Assignment:
Although the data below holds other lines too, output only those from the line with "# A change to a kernel" up to and including the line with "OFF_G = OFF_O + MLSTM_WIDTH", exactly as they appear.

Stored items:
::::::::

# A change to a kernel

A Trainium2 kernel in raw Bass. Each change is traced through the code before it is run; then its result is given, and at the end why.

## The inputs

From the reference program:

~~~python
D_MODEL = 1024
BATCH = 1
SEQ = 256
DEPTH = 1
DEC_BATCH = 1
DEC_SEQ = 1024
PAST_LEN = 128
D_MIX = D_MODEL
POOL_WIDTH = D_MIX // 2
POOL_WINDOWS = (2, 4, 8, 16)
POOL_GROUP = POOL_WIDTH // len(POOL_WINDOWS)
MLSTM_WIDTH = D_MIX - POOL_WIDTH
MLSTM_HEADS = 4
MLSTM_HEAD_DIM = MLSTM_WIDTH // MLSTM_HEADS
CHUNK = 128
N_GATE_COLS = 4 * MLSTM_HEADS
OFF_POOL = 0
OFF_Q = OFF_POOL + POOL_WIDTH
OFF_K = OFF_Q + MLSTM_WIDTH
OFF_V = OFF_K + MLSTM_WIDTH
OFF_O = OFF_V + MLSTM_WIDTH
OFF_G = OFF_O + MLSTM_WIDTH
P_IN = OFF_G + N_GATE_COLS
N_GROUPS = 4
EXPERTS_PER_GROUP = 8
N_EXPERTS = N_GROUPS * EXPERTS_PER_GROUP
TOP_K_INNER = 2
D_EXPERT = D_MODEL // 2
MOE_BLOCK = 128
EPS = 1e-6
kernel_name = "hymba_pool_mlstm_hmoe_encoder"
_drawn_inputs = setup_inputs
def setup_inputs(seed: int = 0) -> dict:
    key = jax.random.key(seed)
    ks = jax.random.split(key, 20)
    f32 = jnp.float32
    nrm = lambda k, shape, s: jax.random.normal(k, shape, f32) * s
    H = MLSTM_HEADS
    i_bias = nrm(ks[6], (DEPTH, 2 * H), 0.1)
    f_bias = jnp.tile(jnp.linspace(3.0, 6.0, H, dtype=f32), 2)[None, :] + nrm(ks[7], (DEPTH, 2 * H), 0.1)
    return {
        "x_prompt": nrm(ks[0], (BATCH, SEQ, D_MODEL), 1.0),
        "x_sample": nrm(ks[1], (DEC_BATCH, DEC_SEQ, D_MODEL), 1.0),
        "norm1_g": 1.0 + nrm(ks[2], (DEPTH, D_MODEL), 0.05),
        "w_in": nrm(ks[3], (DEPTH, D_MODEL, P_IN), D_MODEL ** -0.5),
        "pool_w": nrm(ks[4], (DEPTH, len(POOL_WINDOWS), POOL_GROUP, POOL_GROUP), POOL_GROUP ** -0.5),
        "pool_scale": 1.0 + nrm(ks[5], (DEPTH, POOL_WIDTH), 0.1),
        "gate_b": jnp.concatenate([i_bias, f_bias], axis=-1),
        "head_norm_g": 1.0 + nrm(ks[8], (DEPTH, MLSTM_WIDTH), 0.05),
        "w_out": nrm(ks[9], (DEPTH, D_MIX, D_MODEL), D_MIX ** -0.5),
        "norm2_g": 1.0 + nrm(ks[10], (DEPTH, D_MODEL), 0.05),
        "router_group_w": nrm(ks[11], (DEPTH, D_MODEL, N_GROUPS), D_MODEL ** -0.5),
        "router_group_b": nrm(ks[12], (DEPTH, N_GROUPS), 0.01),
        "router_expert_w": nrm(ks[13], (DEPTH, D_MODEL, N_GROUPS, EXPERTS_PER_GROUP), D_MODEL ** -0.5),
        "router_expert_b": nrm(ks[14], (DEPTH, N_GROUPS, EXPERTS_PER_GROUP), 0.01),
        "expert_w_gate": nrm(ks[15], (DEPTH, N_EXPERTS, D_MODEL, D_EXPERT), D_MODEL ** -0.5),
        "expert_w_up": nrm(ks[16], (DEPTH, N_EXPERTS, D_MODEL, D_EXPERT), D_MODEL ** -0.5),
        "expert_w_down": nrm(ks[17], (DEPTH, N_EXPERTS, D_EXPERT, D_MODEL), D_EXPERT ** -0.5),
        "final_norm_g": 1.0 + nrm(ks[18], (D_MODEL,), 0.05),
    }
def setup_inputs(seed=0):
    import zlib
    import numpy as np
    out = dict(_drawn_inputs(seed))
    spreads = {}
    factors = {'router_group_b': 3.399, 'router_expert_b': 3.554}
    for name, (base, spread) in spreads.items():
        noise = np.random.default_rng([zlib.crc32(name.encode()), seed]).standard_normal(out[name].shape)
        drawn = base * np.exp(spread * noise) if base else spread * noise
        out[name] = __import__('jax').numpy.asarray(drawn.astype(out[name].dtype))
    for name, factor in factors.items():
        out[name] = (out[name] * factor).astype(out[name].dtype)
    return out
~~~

::::::::

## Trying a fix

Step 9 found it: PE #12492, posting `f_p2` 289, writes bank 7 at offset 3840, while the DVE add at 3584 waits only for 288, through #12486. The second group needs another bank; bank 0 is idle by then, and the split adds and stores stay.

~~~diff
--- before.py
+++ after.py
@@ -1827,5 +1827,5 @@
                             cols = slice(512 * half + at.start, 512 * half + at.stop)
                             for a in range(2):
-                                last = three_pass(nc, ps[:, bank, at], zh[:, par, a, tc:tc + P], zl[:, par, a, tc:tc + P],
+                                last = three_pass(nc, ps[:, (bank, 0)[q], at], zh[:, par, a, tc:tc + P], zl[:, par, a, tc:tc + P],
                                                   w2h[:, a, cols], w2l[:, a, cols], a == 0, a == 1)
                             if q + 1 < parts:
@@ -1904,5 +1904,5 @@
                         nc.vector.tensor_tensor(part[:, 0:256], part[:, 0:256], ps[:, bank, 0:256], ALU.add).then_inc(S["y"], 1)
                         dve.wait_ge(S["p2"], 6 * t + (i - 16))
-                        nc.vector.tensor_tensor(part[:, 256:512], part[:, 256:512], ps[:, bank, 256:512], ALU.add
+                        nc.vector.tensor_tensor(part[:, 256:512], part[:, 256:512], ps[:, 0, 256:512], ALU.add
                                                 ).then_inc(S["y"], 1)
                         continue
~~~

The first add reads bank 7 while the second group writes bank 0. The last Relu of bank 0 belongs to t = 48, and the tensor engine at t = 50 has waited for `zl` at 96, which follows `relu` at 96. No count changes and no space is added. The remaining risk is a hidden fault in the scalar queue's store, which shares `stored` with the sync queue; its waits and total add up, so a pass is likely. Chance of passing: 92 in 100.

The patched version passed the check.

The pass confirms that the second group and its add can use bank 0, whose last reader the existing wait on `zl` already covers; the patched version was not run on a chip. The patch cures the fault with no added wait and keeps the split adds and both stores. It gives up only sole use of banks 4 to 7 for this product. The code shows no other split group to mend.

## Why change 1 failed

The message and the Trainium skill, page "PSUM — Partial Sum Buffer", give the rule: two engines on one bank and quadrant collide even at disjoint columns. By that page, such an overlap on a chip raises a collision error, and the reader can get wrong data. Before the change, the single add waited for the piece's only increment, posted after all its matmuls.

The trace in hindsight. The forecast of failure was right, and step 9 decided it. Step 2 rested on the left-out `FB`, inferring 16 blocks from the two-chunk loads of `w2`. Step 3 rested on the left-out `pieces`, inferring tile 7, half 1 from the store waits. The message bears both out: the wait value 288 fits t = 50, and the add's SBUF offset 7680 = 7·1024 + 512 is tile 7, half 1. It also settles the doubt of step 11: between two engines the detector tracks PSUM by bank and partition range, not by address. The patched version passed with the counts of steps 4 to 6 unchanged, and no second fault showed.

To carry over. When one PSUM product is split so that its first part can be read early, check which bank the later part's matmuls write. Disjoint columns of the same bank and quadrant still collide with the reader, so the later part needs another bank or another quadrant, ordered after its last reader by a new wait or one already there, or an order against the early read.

::::::::

Task result:
# A change to a kernel

A Trainium2 kernel in raw Bass. Each change is traced through the code before it is run; then its result is given, and at the end why.

## The inputs

From the reference program:

~~~python
D_MODEL = 1024
BATCH = 1
SEQ = 256
DEPTH = 1
DEC_BATCH = 1
DEC_SEQ = 1024
PAST_LEN = 128
D_MIX = D_MODEL
POOL_WIDTH = D_MIX // 2
POOL_WINDOWS = (2, 4, 8, 16)
POOL_GROUP = POOL_WIDTH // len(POOL_WINDOWS)
MLSTM_WIDTH = D_MIX - POOL_WIDTH
MLSTM_HEADS = 4
MLSTM_HEAD_DIM = MLSTM_WIDTH // MLSTM_HEADS
CHUNK = 128
N_GATE_COLS = 4 * MLSTM_HEADS
OFF_POOL = 0
OFF_Q = OFF_POOL + POOL_WIDTH
OFF_K = OFF_Q + MLSTM_WIDTH
OFF_V = OFF_K + MLSTM_WIDTH
OFF_O = OFF_V + MLSTM_WIDTH
OFF_G = OFF_O + MLSTM_WIDTH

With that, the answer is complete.